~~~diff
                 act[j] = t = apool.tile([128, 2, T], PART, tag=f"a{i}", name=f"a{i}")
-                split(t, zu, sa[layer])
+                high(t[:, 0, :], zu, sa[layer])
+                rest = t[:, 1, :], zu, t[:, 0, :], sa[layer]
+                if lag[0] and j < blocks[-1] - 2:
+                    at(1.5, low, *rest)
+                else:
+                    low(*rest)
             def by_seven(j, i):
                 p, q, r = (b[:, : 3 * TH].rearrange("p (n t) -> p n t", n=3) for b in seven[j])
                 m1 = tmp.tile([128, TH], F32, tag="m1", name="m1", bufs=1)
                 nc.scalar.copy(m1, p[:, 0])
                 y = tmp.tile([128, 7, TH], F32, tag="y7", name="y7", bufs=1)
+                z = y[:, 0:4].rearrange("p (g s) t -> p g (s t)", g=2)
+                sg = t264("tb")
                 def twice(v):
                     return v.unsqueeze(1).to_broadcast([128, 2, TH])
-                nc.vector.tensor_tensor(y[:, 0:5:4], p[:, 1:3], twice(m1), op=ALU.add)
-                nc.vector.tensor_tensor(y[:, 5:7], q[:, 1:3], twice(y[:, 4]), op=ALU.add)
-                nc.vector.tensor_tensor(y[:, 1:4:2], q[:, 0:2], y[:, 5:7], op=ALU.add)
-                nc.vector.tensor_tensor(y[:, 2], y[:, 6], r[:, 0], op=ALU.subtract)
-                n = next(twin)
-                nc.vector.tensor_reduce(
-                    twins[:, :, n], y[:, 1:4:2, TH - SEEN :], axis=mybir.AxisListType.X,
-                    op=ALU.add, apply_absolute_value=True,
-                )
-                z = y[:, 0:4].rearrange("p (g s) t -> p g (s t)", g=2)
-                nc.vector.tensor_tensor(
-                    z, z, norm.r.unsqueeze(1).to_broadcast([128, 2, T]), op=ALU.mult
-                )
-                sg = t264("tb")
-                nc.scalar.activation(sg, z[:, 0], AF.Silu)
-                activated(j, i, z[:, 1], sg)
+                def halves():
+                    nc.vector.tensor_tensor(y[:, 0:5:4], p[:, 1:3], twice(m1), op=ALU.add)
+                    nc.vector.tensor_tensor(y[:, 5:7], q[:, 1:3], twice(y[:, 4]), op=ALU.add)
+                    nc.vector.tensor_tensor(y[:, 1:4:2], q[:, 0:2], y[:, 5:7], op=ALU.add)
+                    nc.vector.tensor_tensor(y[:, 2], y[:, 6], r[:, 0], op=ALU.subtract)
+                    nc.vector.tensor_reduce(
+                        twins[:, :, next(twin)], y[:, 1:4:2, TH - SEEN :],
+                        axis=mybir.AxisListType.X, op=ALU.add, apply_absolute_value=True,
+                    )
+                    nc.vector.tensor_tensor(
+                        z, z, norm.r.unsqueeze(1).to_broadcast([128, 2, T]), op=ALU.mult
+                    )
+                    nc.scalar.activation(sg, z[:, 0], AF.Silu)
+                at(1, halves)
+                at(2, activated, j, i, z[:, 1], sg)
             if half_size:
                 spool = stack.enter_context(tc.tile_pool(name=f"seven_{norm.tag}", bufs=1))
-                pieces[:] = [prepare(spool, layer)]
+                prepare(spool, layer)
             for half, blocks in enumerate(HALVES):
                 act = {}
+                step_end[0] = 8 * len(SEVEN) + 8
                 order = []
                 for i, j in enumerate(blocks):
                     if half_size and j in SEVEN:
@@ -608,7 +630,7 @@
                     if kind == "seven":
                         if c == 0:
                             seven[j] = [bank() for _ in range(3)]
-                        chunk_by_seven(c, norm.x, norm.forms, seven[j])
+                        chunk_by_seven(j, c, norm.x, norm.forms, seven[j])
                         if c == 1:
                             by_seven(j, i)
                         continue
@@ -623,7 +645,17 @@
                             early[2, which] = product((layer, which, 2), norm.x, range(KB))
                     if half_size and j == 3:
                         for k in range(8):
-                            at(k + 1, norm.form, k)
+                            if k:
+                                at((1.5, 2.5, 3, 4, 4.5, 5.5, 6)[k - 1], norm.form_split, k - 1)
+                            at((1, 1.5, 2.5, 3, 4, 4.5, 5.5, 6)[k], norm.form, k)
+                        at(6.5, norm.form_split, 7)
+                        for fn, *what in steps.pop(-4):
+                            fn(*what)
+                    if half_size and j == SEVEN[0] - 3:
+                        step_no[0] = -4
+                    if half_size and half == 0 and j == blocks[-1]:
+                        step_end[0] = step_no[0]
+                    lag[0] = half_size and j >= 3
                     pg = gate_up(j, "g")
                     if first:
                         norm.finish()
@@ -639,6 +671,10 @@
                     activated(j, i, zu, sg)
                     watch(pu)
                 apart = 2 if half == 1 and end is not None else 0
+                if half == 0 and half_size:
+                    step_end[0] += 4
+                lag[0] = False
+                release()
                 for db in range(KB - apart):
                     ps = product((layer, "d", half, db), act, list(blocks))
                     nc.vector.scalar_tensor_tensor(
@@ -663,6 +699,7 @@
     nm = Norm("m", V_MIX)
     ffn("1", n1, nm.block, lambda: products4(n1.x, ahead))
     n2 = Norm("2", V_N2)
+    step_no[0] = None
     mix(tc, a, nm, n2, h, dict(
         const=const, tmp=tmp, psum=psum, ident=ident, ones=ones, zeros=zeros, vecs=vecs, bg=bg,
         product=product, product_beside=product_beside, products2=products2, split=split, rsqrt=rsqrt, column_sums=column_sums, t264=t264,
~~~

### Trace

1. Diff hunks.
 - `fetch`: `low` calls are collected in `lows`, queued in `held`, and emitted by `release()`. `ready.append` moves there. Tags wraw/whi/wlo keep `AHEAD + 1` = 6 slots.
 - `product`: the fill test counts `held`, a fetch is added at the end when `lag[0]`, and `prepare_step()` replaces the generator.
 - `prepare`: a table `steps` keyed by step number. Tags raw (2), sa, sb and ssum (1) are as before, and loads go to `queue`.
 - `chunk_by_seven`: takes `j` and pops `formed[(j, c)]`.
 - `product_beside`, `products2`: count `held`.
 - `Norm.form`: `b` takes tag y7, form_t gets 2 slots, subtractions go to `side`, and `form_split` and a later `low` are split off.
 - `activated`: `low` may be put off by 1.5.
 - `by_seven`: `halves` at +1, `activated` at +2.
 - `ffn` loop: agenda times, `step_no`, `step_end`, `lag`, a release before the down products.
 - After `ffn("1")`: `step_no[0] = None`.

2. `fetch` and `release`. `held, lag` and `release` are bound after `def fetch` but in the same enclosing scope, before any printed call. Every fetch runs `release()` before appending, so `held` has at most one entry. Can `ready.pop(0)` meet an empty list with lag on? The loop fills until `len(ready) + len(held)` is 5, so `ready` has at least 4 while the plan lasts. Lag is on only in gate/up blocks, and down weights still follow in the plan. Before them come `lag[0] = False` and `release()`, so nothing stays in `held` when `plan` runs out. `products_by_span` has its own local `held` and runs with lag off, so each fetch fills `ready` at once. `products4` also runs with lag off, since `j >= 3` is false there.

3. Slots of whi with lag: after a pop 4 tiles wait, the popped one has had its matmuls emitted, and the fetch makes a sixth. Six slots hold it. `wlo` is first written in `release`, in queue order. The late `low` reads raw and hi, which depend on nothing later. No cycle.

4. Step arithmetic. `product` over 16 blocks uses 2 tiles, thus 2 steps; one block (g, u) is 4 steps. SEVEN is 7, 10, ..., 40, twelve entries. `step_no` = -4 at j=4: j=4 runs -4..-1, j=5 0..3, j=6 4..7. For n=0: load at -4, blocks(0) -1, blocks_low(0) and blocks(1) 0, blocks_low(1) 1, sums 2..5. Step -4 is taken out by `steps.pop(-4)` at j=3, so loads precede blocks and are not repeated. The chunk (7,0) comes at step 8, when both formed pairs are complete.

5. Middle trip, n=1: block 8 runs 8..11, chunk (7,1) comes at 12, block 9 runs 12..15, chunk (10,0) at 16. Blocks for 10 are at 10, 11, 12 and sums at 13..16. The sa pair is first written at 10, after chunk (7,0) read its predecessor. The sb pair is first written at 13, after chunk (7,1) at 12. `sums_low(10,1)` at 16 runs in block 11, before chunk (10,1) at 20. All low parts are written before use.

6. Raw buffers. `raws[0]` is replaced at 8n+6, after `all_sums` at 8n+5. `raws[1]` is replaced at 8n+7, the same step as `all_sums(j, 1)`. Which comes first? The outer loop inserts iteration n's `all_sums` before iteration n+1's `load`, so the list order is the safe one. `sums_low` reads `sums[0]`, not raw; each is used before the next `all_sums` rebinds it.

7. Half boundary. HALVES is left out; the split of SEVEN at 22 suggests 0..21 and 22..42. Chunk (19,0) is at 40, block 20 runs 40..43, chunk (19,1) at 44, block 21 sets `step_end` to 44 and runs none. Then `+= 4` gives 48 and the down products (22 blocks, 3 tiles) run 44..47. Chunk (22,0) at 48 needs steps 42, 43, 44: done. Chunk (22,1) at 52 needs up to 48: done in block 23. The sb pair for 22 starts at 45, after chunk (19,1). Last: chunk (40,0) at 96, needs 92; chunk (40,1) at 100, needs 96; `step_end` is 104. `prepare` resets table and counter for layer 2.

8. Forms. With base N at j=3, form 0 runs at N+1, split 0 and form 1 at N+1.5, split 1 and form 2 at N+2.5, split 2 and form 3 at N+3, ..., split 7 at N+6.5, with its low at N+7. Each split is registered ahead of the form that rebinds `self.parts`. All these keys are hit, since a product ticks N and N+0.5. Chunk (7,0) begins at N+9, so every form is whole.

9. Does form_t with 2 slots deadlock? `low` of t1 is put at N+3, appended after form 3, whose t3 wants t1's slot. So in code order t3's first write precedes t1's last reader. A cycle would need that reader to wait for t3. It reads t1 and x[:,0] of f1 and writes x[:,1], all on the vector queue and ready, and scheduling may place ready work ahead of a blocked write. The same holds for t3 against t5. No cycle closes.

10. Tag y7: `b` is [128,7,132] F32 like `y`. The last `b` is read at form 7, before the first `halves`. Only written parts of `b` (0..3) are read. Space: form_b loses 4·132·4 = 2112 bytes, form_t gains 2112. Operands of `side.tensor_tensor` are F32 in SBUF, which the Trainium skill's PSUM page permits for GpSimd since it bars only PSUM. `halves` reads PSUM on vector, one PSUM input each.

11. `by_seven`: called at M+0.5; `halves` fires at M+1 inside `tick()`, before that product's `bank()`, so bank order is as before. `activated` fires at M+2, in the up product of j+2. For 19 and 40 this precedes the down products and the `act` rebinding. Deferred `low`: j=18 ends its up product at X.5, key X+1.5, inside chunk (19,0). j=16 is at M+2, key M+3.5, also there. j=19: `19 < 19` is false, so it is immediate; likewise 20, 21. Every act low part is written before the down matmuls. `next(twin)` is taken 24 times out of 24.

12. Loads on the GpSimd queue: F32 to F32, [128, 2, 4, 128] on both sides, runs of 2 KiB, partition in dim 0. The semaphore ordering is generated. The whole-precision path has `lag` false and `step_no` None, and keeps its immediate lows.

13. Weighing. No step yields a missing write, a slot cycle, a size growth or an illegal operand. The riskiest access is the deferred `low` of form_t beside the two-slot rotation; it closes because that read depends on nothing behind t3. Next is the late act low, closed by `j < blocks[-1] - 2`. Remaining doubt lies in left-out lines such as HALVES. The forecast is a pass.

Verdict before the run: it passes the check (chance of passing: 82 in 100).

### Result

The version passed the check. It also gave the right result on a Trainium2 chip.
--------------------------------
_WHAT YOU WILL DO_. For this task, copy every line of the material in which "formed" appears.

_OUTPUT OF THE EXERCISE_.
 - `chunk_by_seven`: takes `j` and pops `formed[(j, c)]`.
4. Step arithmetic. `product` over 16 blocks uses 2 tiles, thus 2 steps; one block (g, u) is 4 steps. SEVEN is 7, 10, ..., 40, twelve entries. `step_no` = -4 at j=4: j=4 runs -4..-1, j=5 0..3, j=6 4..7. For n=0: load at -4, blocks(0) -1, blocks_low(0) and blocks(1) 0, blocks_low(1) 1, sums 2..5. Step -4 is taken out by `steps.pop(-4)` at j=3, so loads precede blocks and are not repeated. The chunk (7,0) comes at step 8, when both formed pairs are complete.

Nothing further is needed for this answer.